Saved data entries ▸
▬▬▬

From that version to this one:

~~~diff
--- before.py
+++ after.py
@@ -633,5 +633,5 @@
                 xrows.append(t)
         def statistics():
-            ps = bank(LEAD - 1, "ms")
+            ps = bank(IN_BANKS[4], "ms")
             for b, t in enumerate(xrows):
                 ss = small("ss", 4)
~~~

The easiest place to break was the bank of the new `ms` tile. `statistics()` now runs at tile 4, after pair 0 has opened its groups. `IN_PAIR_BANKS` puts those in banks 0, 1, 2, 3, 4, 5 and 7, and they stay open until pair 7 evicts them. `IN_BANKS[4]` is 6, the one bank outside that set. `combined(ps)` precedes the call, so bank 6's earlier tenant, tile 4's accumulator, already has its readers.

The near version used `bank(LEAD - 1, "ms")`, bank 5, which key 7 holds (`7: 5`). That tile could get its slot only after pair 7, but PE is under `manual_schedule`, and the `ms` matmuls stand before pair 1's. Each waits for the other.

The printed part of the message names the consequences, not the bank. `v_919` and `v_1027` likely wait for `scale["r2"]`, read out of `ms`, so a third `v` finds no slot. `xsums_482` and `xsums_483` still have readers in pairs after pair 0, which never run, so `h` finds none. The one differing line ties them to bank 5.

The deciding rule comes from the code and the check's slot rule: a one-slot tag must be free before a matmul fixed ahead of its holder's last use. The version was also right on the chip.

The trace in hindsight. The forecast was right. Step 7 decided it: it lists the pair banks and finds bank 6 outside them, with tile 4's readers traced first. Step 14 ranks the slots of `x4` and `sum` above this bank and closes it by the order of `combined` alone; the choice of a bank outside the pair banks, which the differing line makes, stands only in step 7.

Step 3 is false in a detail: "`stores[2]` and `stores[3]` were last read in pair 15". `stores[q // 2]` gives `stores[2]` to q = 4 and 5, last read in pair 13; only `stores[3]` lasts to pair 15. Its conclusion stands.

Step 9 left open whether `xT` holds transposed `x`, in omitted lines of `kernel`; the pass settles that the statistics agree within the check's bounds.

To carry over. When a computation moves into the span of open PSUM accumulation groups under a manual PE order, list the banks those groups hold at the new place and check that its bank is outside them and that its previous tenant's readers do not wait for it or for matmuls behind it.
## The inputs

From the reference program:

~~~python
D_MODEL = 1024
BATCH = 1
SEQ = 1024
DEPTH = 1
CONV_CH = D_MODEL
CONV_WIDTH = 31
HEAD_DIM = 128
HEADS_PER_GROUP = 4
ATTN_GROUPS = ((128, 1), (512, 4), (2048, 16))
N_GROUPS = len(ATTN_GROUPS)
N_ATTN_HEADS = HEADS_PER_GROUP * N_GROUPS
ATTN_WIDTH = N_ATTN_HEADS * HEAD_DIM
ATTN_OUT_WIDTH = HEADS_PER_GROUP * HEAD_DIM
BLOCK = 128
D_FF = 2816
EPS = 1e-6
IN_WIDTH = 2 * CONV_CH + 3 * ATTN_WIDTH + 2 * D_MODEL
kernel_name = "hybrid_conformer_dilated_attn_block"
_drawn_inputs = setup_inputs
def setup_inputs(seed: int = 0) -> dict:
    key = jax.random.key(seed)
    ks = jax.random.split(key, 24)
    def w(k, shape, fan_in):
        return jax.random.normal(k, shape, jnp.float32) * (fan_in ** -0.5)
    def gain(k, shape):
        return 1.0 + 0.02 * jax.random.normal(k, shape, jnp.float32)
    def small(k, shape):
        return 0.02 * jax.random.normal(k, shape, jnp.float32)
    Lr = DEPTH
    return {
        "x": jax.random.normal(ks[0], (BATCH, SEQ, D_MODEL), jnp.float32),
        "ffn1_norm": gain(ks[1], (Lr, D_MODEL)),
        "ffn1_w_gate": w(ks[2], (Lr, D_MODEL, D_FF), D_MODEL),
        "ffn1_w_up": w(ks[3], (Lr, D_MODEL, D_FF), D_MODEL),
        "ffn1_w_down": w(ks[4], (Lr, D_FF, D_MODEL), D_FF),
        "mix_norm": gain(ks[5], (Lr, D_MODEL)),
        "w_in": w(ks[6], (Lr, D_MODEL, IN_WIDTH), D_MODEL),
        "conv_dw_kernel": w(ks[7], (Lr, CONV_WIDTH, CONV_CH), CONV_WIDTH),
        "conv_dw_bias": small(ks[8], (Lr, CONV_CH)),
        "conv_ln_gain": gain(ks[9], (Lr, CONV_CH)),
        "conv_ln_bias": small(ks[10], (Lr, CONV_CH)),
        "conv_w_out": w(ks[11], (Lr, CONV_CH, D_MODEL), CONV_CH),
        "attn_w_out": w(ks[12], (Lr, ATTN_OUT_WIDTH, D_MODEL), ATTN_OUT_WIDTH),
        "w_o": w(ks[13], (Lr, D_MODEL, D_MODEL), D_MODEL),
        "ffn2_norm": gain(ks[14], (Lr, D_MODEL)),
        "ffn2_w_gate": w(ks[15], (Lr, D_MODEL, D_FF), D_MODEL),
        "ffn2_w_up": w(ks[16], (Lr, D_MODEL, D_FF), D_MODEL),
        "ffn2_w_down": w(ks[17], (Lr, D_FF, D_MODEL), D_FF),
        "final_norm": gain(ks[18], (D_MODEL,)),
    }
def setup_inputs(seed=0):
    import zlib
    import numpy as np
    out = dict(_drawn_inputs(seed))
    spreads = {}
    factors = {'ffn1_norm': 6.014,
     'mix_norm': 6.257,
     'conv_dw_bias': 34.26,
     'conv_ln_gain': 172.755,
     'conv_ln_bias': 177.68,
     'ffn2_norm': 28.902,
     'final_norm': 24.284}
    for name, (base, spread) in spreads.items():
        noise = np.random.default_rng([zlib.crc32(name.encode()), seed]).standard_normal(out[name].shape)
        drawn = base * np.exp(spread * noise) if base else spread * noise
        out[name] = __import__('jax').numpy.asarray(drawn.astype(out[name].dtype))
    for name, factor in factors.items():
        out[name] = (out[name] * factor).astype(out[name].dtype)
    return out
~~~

▬▬▬

PROBLEM DESCRIPTION ▸
Your answer should consist solely of the lines above from the line with "CONV_CH = D_MODEL" to the line with "def setup_inputs(seed: int", both included, reproduced exactly.

TASK RESPONSE ▸
CONV_CH = D_MODEL
CONV_WIDTH = 31
HEAD_DIM = 128
HEADS_PER_GROUP = 4
ATTN_GROUPS = ((128, 1), (512, 4), (2048, 16))
N_GROUPS = len(ATTN_GROUPS)
N_ATTN_HEADS = HEADS_PER_GROUP * N_GROUPS
ATTN_WIDTH = N_ATTN_HEADS * HEAD_DIM
ATTN_OUT_WIDTH = HEADS_PER_GROUP * HEAD_DIM
BLOCK = 128
D_FF = 2816
EPS = 1e-6
IN_WIDTH = 2 * CONV_CH + 3 * ATTN_WIDTH + 2 * D_MODEL
kernel_name = "hybrid_conformer_dilated_attn_block"
_drawn_inputs = setup_inputs
def setup_inputs(seed: int = 0) -> dict:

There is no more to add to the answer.